===== Record excerpts

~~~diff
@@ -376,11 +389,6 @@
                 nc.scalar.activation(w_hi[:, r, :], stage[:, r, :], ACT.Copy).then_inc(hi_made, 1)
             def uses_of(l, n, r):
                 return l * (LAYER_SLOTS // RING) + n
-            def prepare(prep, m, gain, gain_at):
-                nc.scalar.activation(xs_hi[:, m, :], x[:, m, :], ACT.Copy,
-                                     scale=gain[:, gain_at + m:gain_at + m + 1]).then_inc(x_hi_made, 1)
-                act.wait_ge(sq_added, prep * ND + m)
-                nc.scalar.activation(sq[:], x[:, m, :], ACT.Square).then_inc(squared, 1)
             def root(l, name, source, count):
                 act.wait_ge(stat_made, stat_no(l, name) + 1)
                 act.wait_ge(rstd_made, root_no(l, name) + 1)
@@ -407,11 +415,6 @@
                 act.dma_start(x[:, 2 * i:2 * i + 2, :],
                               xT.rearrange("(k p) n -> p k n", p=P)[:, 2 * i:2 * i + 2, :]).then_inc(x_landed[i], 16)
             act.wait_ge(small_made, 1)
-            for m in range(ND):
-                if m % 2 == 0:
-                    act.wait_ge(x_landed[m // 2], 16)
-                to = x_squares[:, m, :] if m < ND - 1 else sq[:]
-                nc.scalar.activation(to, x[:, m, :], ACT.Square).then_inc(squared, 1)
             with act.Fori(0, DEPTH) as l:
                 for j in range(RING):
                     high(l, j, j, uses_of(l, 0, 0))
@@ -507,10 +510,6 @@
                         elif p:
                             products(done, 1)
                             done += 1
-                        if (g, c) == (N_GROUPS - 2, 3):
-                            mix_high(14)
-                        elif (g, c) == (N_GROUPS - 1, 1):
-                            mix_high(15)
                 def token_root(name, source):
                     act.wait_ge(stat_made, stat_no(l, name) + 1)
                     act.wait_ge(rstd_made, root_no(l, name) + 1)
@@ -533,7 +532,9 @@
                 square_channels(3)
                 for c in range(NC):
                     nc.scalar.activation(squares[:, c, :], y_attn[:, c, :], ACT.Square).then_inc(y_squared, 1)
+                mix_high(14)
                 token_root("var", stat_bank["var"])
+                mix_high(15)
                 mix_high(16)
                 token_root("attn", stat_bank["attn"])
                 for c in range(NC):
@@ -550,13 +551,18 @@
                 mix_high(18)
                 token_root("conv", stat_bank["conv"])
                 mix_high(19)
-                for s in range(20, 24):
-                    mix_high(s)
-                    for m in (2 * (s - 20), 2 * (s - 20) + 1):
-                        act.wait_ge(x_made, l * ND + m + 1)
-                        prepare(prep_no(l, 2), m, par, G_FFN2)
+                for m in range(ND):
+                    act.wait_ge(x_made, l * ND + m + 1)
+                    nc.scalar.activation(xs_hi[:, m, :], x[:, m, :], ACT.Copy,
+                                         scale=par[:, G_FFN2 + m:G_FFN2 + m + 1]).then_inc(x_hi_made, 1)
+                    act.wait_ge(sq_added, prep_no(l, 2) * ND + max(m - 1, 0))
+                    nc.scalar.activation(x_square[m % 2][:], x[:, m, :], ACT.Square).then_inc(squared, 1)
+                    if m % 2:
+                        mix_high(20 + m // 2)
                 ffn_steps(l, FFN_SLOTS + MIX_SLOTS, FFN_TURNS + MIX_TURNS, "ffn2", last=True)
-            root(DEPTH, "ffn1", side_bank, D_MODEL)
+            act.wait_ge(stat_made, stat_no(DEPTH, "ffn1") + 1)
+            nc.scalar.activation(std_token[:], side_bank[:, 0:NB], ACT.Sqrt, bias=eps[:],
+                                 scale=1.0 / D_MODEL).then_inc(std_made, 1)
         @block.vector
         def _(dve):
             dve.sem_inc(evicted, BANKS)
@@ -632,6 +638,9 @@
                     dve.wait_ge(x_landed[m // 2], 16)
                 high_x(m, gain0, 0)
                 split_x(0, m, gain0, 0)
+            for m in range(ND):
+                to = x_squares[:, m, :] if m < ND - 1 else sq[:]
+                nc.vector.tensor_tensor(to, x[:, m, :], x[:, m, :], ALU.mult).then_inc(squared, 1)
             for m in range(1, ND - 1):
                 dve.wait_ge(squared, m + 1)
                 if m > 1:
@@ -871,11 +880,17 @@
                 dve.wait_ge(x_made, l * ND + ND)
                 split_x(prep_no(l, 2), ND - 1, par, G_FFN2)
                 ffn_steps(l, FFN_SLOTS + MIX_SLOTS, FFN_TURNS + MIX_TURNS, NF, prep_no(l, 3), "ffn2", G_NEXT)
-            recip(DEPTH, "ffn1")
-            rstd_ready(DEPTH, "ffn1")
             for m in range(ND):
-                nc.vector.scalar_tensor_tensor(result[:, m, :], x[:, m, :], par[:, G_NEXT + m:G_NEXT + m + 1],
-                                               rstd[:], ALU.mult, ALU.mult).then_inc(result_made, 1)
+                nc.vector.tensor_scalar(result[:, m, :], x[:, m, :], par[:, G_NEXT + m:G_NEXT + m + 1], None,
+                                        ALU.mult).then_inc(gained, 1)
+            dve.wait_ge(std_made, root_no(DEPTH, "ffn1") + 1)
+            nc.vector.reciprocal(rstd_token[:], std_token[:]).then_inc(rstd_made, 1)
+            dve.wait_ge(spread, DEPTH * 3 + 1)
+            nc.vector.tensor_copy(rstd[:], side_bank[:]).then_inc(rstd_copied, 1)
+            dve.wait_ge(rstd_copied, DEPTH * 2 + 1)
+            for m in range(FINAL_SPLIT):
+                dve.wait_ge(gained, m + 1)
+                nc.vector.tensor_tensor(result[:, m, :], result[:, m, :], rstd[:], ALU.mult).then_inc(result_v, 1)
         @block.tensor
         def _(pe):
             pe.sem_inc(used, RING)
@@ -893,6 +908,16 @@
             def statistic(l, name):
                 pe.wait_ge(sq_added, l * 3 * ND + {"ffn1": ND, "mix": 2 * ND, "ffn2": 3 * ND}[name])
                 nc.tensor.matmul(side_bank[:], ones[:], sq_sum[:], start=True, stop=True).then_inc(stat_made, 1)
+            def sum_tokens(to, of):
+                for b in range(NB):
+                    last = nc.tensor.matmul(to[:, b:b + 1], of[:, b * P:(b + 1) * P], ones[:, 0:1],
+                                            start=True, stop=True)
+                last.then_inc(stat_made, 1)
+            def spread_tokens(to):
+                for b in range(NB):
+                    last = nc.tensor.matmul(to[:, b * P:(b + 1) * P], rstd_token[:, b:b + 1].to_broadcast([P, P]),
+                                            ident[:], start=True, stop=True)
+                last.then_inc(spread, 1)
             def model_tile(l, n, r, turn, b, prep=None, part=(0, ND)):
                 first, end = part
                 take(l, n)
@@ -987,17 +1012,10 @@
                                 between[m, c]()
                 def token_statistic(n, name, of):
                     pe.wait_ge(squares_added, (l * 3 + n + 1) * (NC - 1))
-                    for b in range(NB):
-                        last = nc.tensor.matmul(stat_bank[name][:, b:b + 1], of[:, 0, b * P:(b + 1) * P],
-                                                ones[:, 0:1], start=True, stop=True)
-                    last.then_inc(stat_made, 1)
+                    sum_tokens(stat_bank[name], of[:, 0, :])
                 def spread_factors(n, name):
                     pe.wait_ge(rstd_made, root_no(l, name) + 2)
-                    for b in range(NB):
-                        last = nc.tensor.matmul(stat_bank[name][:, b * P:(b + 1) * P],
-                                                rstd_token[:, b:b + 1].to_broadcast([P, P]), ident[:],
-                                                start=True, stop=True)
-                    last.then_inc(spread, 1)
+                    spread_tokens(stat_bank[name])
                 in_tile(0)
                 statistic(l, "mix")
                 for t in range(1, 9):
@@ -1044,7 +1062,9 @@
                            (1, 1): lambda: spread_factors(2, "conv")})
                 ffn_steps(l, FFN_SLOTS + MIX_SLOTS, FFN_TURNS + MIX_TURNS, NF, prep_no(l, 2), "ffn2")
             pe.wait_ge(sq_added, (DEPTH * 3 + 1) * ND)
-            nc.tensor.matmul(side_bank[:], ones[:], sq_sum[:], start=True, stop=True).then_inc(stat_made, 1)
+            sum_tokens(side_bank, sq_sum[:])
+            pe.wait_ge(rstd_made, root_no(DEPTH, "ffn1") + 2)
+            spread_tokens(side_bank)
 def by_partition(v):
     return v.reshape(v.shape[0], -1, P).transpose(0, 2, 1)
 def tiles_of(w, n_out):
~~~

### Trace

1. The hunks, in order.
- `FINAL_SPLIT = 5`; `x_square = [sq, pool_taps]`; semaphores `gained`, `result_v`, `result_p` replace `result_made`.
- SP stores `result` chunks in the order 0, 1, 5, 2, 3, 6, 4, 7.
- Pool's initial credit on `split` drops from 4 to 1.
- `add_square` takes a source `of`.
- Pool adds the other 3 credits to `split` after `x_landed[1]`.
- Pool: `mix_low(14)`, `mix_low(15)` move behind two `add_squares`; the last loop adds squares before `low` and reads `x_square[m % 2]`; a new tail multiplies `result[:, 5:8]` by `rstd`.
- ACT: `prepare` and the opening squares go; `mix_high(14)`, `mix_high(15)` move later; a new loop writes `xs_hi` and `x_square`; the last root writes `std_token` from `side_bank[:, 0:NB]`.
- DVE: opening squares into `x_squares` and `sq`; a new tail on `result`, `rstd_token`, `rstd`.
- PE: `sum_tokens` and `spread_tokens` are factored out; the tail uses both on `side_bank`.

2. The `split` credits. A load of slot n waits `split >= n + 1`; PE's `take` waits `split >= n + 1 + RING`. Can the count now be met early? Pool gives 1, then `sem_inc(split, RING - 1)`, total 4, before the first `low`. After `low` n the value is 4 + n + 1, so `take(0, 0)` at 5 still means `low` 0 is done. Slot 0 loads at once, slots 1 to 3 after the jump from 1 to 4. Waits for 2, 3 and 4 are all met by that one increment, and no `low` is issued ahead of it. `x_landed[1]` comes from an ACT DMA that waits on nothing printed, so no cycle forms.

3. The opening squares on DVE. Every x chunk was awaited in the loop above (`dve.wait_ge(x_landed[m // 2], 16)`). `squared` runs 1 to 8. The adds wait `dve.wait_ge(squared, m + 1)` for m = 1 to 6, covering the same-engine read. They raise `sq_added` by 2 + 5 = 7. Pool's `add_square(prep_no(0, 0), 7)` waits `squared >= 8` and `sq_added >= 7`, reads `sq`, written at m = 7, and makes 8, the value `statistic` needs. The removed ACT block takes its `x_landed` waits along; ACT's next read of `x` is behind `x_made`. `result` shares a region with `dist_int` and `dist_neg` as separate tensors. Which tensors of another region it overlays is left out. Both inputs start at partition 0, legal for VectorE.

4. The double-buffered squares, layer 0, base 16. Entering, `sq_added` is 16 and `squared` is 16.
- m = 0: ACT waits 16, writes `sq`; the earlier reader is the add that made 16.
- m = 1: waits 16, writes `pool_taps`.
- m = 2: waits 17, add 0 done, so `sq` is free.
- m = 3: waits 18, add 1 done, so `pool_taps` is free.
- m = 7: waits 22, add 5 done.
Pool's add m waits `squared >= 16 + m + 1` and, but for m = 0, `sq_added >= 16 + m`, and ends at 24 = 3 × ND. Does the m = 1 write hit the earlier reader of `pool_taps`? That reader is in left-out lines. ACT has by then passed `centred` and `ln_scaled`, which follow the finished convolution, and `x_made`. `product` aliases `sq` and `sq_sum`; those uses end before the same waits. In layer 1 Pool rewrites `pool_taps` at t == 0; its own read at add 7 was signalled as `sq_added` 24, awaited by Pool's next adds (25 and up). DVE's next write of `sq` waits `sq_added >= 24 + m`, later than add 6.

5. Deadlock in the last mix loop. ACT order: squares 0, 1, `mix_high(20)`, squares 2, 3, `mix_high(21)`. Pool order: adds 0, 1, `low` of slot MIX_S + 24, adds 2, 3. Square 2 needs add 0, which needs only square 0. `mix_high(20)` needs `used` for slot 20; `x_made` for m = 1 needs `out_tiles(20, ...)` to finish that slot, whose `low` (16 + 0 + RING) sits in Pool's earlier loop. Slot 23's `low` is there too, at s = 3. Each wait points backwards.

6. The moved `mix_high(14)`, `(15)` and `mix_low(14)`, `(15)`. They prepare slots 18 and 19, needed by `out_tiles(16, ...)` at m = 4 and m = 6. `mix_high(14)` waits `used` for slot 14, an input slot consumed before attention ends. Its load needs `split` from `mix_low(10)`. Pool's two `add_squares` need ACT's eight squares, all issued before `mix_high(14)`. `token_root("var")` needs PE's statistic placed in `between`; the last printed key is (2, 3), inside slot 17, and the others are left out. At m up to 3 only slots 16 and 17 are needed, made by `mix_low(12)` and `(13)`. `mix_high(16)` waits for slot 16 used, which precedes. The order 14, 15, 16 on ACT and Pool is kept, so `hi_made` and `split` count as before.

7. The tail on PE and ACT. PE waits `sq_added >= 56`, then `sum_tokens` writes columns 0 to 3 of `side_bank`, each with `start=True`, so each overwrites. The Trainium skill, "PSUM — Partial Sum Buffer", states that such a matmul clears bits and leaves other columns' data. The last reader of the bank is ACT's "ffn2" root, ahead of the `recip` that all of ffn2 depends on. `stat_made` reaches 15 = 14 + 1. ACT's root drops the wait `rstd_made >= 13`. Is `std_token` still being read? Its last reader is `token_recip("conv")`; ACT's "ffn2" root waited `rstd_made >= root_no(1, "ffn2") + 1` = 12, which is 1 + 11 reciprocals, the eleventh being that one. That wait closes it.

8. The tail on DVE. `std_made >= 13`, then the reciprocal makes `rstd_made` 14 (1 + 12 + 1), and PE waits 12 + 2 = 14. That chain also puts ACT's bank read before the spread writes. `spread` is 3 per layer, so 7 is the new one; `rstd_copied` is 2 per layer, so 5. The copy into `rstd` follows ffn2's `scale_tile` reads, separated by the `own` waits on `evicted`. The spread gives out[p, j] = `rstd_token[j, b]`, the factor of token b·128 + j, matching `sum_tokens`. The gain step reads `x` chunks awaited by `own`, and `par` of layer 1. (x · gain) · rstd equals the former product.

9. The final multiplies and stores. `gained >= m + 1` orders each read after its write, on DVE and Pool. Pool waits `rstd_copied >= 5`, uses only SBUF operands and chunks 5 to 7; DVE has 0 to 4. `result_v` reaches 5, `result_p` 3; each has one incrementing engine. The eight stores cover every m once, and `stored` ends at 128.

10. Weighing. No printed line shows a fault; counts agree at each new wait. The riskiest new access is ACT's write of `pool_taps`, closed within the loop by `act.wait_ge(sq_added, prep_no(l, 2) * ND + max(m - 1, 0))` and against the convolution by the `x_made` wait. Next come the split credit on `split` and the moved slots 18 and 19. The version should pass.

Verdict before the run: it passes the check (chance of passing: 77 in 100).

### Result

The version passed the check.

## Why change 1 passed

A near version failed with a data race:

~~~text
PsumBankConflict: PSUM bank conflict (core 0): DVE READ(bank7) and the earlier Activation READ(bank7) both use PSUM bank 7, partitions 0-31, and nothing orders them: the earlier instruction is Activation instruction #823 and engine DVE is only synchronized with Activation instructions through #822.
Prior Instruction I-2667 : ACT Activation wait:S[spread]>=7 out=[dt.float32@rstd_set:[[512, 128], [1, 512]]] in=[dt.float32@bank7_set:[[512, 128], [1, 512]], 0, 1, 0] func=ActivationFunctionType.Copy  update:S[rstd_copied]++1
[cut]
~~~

==========

What is being asked: Scan the lines above for "reaches", then copy every one that has it.

Answer area:
7. The tail on PE and ACT. PE waits `sq_added >= 56`, then `sum_tokens` writes columns 0 to 3 of `side_bank`, each with `start=True`, so each overwrites. The Trainium skill, "PSUM — Partial Sum Buffer", states that such a matmul clears bits and leaves other columns' data. The last reader of the bank is ACT's "ffn2" root, ahead of the `recip` that all of ffn2 depends on. `stat_made` reaches 15 = 14 + 1. ACT's root drops the wait `rstd_made >= 13`. Is `std_token` still being read? Its last reader is `token_recip("conv")`; ACT's "ffn2" root waited `rstd_made >= root_no(1, "ffn2") + 1` = 12, which is 1 + 11 reciprocals, the eleventh being that one. That wait closes it.
9. The final multiplies and stores. `gained >= m + 1` orders each read after its write, on DVE and Pool. Pool waits `rstd_copied >= 5`, uses only SBUF operands and chunks 5 to 7; DVE has 0 to 4. `result_v` reaches 5, `result_p` 3; each has one incrementing engine. The eight stores cover every m once, and `stored` ends at 128.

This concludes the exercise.